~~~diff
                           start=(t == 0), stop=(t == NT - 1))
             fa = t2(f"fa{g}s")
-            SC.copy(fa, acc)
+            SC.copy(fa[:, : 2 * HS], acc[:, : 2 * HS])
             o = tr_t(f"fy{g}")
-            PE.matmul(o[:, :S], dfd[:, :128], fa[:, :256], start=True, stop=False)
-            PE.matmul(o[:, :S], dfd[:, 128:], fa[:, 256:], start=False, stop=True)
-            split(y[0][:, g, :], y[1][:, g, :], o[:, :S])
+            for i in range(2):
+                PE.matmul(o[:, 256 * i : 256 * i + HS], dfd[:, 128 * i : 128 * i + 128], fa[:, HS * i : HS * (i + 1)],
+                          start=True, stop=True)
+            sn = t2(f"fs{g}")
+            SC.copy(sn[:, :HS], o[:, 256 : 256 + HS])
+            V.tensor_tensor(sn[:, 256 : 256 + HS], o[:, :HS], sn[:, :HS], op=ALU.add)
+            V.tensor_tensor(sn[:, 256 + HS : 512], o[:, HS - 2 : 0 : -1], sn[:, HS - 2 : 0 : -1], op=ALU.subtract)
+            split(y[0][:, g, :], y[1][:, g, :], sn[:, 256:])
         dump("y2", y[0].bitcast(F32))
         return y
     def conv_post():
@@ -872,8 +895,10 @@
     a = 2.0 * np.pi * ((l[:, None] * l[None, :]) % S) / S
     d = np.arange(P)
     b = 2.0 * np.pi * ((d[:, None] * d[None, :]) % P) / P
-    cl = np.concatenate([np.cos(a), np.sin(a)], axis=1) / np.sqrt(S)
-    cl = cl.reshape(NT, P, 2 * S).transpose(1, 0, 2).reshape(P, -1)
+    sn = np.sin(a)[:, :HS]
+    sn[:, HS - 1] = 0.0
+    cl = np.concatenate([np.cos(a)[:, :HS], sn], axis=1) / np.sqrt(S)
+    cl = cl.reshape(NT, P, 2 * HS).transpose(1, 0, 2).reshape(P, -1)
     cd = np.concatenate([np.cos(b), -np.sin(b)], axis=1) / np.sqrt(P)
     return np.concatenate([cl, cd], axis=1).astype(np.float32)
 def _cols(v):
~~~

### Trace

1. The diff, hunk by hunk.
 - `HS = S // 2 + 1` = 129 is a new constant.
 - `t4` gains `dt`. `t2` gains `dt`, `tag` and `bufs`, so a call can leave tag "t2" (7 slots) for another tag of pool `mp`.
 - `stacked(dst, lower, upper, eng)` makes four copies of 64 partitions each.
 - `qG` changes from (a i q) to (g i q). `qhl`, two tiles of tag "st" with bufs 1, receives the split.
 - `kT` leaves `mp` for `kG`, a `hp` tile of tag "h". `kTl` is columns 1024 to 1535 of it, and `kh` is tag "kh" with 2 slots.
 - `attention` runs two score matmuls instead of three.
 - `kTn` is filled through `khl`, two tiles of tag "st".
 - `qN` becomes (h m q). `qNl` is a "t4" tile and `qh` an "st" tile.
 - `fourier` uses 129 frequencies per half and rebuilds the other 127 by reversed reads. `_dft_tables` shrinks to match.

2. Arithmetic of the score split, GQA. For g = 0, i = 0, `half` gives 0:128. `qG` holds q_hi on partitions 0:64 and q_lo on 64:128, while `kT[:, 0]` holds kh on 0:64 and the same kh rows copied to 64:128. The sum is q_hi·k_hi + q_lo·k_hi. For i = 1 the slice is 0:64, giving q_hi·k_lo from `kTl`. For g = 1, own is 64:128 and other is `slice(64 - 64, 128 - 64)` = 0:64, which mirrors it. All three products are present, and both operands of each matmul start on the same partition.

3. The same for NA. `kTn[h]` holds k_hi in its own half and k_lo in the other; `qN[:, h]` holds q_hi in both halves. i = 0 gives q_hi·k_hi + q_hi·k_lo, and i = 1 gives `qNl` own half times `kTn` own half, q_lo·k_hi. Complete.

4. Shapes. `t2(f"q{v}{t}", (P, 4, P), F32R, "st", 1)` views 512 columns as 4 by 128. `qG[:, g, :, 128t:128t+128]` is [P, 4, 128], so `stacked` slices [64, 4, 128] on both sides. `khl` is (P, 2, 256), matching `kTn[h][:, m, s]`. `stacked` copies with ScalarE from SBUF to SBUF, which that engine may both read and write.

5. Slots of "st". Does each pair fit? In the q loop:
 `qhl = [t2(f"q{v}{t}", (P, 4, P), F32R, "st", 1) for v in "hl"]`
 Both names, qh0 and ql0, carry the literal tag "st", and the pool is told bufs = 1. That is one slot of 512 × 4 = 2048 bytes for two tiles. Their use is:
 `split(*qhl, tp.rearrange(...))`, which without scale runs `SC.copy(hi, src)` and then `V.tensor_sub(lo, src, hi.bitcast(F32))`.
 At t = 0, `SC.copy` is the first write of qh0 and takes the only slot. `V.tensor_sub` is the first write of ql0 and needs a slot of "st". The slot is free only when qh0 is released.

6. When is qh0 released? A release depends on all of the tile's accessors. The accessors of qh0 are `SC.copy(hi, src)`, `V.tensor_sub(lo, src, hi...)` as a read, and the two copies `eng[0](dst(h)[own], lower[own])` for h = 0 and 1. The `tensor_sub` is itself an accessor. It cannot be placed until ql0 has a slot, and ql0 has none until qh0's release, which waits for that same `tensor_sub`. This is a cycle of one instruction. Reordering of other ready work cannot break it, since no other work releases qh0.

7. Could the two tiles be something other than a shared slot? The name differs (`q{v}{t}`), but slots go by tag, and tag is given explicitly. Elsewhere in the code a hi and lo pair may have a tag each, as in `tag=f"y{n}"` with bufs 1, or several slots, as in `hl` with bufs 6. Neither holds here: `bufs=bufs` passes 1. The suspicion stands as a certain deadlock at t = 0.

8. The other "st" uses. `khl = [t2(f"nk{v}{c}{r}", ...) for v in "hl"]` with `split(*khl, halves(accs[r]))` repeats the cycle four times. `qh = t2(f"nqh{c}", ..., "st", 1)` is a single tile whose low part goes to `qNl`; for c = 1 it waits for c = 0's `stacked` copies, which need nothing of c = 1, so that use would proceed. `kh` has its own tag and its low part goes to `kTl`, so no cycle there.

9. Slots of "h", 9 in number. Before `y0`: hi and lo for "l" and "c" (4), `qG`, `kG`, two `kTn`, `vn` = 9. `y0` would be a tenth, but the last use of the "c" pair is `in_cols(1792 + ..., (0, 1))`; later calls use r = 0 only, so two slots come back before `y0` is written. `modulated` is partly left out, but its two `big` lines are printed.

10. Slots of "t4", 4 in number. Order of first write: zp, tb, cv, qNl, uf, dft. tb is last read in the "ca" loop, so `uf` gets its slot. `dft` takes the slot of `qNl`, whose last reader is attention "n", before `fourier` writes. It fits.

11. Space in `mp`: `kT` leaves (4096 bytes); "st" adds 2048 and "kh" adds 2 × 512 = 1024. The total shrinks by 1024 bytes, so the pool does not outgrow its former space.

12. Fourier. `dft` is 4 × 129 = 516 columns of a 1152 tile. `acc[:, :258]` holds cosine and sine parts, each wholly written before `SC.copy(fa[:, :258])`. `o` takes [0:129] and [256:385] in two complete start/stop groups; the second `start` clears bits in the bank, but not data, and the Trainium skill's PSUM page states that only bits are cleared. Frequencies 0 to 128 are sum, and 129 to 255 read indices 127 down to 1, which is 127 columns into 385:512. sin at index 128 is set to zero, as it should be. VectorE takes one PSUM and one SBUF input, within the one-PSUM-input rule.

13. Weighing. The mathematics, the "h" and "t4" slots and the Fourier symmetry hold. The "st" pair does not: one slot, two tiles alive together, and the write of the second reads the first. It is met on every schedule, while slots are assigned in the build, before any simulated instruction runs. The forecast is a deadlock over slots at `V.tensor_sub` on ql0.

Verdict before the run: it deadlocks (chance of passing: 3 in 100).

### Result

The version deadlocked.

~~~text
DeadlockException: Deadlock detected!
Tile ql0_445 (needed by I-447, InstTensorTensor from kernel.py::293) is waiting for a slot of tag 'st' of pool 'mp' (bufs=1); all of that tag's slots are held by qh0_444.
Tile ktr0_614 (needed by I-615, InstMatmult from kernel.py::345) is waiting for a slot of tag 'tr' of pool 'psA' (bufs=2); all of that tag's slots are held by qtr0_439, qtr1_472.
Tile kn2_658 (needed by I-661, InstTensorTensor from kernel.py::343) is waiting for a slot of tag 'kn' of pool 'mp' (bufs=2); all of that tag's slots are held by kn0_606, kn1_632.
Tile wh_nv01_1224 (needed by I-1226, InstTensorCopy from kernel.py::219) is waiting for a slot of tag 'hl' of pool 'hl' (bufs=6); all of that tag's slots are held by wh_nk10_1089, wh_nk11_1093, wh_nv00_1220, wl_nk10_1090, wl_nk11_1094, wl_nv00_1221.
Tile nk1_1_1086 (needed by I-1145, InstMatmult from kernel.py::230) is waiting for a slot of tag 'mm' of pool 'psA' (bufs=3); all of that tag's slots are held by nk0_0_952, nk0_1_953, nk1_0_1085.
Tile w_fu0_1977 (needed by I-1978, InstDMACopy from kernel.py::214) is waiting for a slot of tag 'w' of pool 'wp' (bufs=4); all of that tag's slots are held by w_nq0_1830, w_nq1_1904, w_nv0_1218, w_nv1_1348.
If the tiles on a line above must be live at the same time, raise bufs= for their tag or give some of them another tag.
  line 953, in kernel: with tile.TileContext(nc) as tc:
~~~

§ TRY IT:
Print again the lines of the entries above that fall between the line holding "call can leave" and the line holding "64 partitions each.", inclusive, exactly as they stand.

§ RESULT FOR THIS EXERCISE:
 - `t4` gains `dt`. `t2` gains `dt`, `tag` and `bufs`, so a call can leave tag "t2" (7 slots) for another tag of pool `mp`.
 - `stacked(dst, lower, upper, eng)` makes four copies of 64 partitions each.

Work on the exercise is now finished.